## DATA FOR THIS EXERCISE

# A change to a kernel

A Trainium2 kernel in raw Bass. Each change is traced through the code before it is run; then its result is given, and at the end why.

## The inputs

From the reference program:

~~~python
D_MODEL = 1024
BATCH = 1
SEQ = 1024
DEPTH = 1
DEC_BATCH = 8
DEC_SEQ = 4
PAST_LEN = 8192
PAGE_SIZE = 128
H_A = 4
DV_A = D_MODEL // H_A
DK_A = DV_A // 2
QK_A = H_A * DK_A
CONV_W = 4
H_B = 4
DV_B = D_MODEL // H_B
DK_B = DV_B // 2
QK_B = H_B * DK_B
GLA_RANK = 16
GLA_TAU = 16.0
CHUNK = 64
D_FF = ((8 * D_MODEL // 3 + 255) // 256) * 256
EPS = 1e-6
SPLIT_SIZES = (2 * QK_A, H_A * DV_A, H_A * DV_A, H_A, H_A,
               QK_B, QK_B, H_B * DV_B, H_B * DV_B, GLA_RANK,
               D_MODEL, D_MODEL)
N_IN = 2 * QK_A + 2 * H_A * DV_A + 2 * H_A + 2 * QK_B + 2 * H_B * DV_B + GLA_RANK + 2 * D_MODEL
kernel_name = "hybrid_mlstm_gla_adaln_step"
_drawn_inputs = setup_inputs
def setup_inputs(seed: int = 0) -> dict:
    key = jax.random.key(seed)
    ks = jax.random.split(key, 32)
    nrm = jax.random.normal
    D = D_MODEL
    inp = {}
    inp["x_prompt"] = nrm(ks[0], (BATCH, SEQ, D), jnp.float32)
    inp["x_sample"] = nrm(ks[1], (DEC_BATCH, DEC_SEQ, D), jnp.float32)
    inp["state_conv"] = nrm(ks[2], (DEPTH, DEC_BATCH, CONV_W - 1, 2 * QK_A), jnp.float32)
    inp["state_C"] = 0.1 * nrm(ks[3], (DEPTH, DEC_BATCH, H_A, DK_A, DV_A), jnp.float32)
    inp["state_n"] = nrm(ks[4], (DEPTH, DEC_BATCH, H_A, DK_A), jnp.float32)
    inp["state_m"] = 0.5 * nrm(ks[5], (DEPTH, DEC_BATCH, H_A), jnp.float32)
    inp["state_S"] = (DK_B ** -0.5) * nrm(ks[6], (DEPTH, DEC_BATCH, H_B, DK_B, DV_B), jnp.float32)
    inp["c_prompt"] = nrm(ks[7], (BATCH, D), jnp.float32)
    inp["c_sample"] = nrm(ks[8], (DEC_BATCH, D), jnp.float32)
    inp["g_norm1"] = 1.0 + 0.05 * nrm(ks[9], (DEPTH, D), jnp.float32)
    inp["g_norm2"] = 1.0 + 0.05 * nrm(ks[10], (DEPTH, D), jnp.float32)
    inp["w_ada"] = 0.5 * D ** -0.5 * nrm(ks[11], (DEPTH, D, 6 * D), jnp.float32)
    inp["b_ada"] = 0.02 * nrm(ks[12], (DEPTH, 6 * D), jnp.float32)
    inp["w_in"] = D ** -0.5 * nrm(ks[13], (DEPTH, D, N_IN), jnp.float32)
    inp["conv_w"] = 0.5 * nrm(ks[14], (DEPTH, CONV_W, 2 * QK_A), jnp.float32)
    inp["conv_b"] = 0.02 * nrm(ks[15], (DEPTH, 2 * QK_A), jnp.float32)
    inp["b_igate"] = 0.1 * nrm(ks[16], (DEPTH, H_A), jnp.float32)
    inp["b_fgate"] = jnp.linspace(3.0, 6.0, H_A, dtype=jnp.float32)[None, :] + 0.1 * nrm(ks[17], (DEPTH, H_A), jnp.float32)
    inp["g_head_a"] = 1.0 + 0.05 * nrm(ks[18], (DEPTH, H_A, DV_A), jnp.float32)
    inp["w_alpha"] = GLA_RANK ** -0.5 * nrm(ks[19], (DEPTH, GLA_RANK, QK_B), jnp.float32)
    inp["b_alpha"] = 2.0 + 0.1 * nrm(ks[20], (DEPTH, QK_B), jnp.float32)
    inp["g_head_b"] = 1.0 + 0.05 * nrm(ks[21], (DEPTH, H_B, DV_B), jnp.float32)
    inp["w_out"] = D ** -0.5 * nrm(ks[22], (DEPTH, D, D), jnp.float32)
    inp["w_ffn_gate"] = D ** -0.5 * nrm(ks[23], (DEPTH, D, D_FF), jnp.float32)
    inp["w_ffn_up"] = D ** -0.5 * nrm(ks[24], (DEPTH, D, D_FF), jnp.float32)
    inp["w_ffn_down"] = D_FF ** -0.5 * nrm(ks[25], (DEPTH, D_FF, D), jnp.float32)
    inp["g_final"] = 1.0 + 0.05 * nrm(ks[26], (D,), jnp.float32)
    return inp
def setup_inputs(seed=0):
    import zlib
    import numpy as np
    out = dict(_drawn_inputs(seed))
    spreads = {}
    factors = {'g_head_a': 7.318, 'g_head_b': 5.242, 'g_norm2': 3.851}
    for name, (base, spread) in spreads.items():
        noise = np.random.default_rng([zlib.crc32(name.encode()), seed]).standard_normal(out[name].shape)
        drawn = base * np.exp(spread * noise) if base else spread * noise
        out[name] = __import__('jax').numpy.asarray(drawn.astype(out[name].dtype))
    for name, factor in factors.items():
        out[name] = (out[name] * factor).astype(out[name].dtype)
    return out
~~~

## YOUR ASSIGNMENT
Show the lines from the data above that contain the string "dtype".

## RESPONSE TO THIS EXERCISE
    inp["b_fgate"] = jnp.linspace(3.0, 6.0, H_A, dtype=jnp.float32)[None, :] + 0.1 * nrm(ks[17], (DEPTH, H_A), jnp.float32)
        out[name] = __import__('jax').numpy.asarray(drawn.astype(out[name].dtype))
        out[name] = (out[name] * factor).astype(out[name].dtype)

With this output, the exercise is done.